**Exercise directions**: Set down exactly the lines in the records below that run from the line with "L_win[0][2:4] + L_win[1][0:1])" to the line with "g1 = ret_g_mm(1)", inclusive, and nothing more.

BEGIN Records provided

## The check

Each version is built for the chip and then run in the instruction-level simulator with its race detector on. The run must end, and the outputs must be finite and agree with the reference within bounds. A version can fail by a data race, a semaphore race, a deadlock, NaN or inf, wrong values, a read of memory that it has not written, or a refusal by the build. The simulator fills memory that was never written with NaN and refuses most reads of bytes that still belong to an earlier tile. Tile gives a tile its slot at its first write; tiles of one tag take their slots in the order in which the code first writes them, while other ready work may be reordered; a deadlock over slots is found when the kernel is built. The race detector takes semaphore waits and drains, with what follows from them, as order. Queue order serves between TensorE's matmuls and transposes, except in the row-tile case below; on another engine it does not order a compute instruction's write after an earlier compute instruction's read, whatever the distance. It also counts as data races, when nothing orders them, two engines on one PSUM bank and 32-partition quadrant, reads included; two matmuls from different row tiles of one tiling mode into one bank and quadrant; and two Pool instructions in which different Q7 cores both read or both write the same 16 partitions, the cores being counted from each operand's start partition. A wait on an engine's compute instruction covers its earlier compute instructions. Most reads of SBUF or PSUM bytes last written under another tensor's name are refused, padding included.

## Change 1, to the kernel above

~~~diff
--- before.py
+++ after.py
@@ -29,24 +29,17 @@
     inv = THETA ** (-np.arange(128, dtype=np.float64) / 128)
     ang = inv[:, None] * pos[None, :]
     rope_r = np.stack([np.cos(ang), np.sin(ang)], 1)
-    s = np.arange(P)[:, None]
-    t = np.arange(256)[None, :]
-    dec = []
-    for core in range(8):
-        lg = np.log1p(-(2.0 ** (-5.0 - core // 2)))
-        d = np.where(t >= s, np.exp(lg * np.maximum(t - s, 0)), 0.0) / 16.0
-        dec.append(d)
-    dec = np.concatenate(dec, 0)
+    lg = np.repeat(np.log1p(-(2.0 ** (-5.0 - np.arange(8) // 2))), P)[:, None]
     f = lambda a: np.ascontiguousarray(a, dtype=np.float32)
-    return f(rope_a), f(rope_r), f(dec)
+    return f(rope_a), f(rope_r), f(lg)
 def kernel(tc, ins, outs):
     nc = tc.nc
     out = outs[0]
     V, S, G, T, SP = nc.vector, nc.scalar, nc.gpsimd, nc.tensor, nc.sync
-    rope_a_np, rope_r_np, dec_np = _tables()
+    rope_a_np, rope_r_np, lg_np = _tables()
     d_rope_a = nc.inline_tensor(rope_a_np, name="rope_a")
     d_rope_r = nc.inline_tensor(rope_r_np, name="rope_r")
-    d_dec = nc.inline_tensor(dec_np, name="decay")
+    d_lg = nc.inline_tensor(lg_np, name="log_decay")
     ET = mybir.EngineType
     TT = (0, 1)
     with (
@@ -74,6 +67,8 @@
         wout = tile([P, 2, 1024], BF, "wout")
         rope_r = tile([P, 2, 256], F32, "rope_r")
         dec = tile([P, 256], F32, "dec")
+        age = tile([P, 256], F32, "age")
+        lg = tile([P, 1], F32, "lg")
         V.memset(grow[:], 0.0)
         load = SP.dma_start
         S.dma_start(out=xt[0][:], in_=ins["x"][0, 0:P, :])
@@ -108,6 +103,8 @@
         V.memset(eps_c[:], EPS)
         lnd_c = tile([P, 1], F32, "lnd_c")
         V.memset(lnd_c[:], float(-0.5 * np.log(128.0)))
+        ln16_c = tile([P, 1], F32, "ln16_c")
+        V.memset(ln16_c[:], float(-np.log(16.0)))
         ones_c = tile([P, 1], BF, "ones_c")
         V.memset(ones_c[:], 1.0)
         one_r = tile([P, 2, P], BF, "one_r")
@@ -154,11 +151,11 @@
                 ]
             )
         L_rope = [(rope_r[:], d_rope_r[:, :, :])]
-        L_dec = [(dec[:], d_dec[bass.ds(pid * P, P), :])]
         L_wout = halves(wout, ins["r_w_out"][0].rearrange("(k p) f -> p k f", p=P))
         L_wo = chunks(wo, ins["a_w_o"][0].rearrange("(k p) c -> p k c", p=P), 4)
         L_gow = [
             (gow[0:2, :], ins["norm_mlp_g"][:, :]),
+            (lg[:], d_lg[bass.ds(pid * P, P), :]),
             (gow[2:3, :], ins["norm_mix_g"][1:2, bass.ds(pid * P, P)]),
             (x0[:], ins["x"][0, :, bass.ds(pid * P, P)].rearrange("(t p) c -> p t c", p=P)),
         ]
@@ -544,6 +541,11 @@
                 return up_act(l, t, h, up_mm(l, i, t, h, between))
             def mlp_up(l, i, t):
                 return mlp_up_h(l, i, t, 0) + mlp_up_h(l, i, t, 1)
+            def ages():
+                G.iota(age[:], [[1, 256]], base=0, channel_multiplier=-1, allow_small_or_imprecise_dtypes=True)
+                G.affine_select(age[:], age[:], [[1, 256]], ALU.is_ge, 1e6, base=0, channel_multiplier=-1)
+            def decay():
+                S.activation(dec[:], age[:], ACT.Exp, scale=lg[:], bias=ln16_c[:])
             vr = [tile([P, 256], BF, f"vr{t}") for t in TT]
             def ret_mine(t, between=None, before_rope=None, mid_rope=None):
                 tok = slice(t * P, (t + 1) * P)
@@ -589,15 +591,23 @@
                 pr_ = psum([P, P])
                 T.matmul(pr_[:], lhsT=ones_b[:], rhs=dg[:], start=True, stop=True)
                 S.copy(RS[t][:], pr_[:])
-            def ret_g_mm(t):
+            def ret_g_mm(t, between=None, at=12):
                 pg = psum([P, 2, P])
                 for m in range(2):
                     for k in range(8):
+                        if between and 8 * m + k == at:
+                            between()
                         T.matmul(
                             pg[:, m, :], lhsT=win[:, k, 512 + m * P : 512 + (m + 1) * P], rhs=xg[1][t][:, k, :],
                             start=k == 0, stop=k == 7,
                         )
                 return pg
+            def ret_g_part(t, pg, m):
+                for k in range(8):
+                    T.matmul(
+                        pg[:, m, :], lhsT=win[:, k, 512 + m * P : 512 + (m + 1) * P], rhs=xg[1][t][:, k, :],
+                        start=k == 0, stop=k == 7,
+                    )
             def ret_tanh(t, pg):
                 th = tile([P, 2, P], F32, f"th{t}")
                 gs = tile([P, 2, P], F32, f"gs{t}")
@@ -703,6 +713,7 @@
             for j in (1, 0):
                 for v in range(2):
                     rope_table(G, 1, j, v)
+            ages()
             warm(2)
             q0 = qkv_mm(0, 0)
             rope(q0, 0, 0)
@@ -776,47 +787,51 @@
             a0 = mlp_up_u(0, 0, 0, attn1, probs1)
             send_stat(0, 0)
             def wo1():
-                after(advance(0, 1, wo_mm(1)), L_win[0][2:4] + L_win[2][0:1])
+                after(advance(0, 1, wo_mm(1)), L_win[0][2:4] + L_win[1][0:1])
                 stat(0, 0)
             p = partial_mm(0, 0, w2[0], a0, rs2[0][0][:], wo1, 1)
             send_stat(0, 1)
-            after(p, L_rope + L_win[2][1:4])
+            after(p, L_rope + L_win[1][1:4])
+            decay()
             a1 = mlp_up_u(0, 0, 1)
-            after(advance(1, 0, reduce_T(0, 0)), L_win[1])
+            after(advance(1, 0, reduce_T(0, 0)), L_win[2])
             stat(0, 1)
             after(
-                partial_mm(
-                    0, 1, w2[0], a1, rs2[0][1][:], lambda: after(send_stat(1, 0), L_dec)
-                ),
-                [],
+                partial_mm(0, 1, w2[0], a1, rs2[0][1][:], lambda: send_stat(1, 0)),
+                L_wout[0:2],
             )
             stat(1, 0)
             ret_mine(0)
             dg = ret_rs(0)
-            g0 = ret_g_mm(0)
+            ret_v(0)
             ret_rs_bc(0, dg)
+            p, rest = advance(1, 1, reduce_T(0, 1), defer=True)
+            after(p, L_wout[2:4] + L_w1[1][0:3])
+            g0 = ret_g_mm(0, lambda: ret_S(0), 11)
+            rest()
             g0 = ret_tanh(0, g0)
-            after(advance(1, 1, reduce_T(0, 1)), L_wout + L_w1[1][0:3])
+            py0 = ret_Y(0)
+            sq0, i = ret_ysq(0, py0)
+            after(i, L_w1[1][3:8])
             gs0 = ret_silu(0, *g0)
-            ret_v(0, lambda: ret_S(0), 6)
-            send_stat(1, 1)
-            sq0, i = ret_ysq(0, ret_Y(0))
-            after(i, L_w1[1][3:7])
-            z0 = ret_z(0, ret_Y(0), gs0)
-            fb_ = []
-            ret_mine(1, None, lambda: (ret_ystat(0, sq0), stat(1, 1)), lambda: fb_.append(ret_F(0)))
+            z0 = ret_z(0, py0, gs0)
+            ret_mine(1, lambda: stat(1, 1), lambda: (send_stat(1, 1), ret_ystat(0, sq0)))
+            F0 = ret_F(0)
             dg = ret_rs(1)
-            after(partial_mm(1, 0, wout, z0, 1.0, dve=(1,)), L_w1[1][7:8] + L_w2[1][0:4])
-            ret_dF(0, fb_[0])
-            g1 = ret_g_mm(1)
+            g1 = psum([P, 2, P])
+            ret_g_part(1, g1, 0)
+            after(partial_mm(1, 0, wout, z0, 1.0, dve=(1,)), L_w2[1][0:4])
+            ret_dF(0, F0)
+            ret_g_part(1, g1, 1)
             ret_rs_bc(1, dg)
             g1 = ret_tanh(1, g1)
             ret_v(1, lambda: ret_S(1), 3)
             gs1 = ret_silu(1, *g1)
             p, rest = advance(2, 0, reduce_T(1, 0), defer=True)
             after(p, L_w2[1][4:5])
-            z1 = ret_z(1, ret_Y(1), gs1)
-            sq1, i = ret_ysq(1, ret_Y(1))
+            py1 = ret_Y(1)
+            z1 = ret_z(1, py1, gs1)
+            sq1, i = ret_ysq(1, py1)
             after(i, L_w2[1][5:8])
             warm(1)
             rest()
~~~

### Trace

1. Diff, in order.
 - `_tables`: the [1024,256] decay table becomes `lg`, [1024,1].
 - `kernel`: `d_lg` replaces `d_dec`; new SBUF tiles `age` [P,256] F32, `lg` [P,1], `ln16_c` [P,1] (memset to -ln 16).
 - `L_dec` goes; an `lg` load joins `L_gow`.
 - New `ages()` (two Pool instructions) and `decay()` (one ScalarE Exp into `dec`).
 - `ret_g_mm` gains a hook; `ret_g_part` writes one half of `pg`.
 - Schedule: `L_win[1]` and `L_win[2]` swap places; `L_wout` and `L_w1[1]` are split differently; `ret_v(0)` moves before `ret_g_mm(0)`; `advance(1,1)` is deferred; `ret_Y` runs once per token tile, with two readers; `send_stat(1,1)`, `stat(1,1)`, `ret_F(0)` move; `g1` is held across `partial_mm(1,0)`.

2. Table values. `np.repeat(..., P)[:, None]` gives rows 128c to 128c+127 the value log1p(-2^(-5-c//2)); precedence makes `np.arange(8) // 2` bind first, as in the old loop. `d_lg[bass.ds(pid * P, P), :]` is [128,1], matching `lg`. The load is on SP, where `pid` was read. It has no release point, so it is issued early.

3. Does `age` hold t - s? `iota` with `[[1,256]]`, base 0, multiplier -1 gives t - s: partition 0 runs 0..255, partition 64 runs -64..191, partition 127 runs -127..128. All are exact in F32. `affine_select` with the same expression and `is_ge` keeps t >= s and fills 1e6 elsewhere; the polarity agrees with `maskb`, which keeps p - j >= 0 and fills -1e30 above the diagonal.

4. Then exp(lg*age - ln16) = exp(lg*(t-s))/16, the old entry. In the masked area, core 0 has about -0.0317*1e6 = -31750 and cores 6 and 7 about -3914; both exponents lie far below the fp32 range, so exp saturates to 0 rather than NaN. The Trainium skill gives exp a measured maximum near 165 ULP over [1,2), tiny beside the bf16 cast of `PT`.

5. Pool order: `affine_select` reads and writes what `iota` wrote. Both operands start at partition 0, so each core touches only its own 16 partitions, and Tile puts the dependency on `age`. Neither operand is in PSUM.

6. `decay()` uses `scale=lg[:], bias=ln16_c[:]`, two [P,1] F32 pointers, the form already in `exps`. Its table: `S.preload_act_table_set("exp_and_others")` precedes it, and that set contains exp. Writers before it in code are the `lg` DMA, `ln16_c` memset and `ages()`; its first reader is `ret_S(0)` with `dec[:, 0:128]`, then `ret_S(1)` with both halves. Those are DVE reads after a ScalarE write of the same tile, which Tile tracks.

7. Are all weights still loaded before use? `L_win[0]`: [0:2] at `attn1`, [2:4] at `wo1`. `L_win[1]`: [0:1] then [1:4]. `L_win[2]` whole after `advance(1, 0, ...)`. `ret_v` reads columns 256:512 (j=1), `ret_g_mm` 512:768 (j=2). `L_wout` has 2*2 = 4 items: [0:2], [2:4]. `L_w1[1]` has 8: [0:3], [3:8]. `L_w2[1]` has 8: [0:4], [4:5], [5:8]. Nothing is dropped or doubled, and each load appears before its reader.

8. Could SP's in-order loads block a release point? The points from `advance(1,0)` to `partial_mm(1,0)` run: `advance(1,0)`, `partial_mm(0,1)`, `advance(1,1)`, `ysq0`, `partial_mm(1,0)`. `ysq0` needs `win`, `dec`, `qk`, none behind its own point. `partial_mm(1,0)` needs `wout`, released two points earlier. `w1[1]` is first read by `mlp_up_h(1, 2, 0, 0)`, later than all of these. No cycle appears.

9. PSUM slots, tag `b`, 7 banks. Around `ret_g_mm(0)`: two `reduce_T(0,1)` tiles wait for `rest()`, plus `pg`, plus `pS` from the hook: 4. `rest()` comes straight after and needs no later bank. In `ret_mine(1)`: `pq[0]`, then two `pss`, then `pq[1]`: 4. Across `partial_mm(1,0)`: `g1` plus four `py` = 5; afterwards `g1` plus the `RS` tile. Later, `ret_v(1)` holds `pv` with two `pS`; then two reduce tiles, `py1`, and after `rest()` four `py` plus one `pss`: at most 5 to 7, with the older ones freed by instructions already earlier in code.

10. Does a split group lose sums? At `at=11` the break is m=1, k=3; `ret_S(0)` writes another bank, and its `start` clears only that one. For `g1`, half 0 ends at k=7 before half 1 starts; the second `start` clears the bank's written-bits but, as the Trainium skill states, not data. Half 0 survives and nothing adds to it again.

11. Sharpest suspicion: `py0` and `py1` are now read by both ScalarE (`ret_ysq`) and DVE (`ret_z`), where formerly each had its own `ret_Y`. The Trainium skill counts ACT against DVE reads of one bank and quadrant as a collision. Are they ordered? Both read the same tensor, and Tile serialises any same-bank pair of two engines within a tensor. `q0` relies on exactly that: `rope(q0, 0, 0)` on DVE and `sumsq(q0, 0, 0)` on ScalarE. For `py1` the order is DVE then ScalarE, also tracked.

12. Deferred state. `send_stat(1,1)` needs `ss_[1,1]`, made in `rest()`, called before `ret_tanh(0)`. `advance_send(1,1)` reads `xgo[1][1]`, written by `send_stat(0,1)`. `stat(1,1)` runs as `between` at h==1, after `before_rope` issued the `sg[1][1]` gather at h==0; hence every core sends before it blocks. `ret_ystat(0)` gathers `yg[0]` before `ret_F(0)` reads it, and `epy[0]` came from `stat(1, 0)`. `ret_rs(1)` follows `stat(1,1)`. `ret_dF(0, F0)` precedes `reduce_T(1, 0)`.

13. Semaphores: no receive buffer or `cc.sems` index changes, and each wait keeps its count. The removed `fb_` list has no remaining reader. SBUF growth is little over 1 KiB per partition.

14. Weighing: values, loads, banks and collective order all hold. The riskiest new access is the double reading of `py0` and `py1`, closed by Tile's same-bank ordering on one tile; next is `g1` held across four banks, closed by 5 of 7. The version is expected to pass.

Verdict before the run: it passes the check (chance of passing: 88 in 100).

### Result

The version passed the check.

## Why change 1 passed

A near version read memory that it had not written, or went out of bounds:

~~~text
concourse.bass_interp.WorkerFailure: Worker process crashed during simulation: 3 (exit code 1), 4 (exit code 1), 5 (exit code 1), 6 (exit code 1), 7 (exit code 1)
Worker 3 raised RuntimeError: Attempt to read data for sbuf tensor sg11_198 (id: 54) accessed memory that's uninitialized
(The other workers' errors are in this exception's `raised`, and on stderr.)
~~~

END Records provided

**Response below**:
+                after(advance(0, 1, wo_mm(1)), L_win[0][2:4] + L_win[1][0:1])
                 stat(0, 0)
             p = partial_mm(0, 0, w2[0], a0, rs2[0][0][:], wo1, 1)
             send_stat(0, 1)
-            after(p, L_rope + L_win[2][1:4])
+            after(p, L_rope + L_win[1][1:4])
+            decay()
             a1 = mlp_up_u(0, 0, 1)
-            after(advance(1, 0, reduce_T(0, 0)), L_win[1])
+            after(advance(1, 0, reduce_T(0, 0)), L_win[2])
             stat(0, 1)
             after(
-                partial_mm(
-                    0, 1, w2[0], a1, rs2[0][1][:], lambda: after(send_stat(1, 0), L_dec)
-                ),
-                [],
+                partial_mm(0, 1, w2[0], a1, rs2[0][1][:], lambda: send_stat(1, 0)),
+                L_wout[0:2],
             )
             stat(1, 0)
             ret_mine(0)
             dg = ret_rs(0)
-            g0 = ret_g_mm(0)
+            ret_v(0)
             ret_rs_bc(0, dg)
+            p, rest = advance(1, 1, reduce_T(0, 1), defer=True)
+            after(p, L_wout[2:4] + L_w1[1][0:3])
+            g0 = ret_g_mm(0, lambda: ret_S(0), 11)
+            rest()
             g0 = ret_tanh(0, g0)
-            after(advance(1, 1, reduce_T(0, 1)), L_wout + L_w1[1][0:3])
+            py0 = ret_Y(0)
+            sq0, i = ret_ysq(0, py0)
+            after(i, L_w1[1][3:8])
             gs0 = ret_silu(0, *g0)
-            ret_v(0, lambda: ret_S(0), 6)
-            send_stat(1, 1)
-            sq0, i = ret_ysq(0, ret_Y(0))
-            after(i, L_w1[1][3:7])
-            z0 = ret_z(0, ret_Y(0), gs0)
-            fb_ = []
-            ret_mine(1, None, lambda: (ret_ystat(0, sq0), stat(1, 1)), lambda: fb_.append(ret_F(0)))
+            z0 = ret_z(0, py0, gs0)
+            ret_mine(1, lambda: stat(1, 1), lambda: (send_stat(1, 1), ret_ystat(0, sq0)))
+            F0 = ret_F(0)
             dg = ret_rs(1)
-            after(partial_mm(1, 0, wout, z0, 1.0, dve=(1,)), L_w1[1][7:8] + L_w2[1][0:4])
-            ret_dF(0, fb_[0])
-            g1 = ret_g_mm(1)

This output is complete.